■ ABOUT THIS TASK: After locating the line that contains "prediction was wrong.**" in the records below, write out exactly that line and each line after it through the one that contains "The prediction was 677.1", and nothing else.

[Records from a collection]

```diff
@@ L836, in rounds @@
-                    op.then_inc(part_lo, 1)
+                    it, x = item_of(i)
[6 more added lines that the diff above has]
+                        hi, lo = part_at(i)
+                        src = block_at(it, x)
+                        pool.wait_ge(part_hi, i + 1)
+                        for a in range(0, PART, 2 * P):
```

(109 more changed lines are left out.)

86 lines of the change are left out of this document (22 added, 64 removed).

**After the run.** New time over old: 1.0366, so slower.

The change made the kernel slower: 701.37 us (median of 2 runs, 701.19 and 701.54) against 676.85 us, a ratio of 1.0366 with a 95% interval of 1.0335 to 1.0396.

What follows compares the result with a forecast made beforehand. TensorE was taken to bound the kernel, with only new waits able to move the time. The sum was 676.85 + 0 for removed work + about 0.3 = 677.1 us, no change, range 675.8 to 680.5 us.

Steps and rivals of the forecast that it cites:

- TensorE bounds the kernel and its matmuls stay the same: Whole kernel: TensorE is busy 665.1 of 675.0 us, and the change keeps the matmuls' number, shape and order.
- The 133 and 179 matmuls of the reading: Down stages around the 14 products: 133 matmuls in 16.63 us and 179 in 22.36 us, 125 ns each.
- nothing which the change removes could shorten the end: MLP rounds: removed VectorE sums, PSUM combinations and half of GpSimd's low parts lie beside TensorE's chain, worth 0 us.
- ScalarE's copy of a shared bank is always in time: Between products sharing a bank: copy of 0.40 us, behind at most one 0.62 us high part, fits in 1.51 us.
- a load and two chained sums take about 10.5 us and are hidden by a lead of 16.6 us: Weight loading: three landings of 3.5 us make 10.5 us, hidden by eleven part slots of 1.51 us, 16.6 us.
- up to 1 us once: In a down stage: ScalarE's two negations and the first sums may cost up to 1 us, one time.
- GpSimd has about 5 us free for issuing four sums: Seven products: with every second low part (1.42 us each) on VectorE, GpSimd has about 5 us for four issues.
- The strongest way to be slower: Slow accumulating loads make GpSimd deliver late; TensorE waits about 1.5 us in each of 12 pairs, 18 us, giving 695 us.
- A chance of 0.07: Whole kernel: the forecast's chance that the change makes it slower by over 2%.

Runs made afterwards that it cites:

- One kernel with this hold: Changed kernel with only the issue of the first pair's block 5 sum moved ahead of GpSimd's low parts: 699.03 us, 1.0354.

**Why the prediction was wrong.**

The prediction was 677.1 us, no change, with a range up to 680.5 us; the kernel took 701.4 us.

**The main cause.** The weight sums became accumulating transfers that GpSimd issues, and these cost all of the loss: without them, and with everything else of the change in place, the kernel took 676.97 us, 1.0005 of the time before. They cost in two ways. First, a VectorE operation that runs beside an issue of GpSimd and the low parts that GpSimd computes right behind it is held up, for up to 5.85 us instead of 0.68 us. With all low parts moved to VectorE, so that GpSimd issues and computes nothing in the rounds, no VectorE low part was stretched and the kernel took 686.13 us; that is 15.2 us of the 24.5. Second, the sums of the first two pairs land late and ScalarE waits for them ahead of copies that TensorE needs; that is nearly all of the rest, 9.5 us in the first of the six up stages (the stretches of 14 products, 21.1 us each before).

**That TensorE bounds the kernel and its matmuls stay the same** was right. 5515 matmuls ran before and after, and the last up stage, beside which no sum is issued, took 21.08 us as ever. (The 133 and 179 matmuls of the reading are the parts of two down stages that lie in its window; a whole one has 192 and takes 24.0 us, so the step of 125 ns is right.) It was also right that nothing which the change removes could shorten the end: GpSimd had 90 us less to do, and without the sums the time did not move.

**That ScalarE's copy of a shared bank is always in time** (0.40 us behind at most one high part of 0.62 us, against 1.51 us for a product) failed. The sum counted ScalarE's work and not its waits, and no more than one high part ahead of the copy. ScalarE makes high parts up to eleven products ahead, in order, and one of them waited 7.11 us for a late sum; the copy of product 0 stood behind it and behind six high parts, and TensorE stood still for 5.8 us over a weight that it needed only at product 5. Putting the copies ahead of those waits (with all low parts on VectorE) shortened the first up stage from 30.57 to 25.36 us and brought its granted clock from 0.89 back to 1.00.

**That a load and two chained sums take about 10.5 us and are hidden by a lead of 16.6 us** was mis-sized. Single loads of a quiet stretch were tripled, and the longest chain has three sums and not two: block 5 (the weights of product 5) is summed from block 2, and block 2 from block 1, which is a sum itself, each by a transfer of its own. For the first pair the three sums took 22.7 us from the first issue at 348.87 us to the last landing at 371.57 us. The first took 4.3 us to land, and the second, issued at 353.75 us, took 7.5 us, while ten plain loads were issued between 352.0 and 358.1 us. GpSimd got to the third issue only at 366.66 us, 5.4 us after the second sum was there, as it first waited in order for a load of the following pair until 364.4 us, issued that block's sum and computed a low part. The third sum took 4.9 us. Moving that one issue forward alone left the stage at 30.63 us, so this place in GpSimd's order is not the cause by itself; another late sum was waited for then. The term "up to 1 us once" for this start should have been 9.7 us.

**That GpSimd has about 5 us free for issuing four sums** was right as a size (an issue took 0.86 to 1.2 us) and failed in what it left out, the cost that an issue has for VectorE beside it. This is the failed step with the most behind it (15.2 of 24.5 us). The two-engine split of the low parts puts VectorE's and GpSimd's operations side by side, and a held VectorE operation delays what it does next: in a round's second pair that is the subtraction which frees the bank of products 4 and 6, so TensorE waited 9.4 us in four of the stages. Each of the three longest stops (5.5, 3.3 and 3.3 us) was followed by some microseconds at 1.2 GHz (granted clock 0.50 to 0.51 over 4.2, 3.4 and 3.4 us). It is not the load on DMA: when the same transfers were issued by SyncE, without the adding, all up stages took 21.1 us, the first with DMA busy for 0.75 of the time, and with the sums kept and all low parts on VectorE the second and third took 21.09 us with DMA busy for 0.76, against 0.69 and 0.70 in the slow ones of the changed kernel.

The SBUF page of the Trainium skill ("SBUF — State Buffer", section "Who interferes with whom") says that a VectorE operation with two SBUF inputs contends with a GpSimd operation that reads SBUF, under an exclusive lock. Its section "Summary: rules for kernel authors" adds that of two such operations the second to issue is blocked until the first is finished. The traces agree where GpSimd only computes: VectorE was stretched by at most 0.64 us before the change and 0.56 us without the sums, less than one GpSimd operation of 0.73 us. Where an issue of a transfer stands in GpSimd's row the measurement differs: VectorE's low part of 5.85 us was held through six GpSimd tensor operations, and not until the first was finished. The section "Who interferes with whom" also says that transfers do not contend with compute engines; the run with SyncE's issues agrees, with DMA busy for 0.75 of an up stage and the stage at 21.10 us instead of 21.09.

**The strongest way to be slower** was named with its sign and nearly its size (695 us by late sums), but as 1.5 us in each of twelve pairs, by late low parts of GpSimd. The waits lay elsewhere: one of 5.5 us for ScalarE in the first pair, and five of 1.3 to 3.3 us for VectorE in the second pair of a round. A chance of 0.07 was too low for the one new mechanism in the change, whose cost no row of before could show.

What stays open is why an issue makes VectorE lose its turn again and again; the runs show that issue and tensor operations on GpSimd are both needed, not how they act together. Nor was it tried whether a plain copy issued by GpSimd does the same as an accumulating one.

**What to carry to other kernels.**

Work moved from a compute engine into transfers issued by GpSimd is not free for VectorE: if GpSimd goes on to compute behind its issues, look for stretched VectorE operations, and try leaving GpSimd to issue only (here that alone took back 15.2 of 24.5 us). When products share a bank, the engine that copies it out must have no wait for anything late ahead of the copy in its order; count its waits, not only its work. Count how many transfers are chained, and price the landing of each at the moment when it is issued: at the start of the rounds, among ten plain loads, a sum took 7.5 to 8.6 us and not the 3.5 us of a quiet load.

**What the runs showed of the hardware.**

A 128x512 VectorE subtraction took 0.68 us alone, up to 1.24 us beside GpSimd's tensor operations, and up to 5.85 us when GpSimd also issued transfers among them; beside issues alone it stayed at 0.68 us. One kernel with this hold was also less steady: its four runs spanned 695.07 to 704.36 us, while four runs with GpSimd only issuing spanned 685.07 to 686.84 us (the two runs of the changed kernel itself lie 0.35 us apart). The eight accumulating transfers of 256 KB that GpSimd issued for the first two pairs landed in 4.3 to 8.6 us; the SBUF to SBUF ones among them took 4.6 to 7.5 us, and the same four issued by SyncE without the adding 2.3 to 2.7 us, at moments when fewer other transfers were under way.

■ YOUR RESPONSE:
**Why the prediction was wrong.**

The prediction was 677.1 us, no change, with a range up to 680.5 us; the kernel took 701.4 us.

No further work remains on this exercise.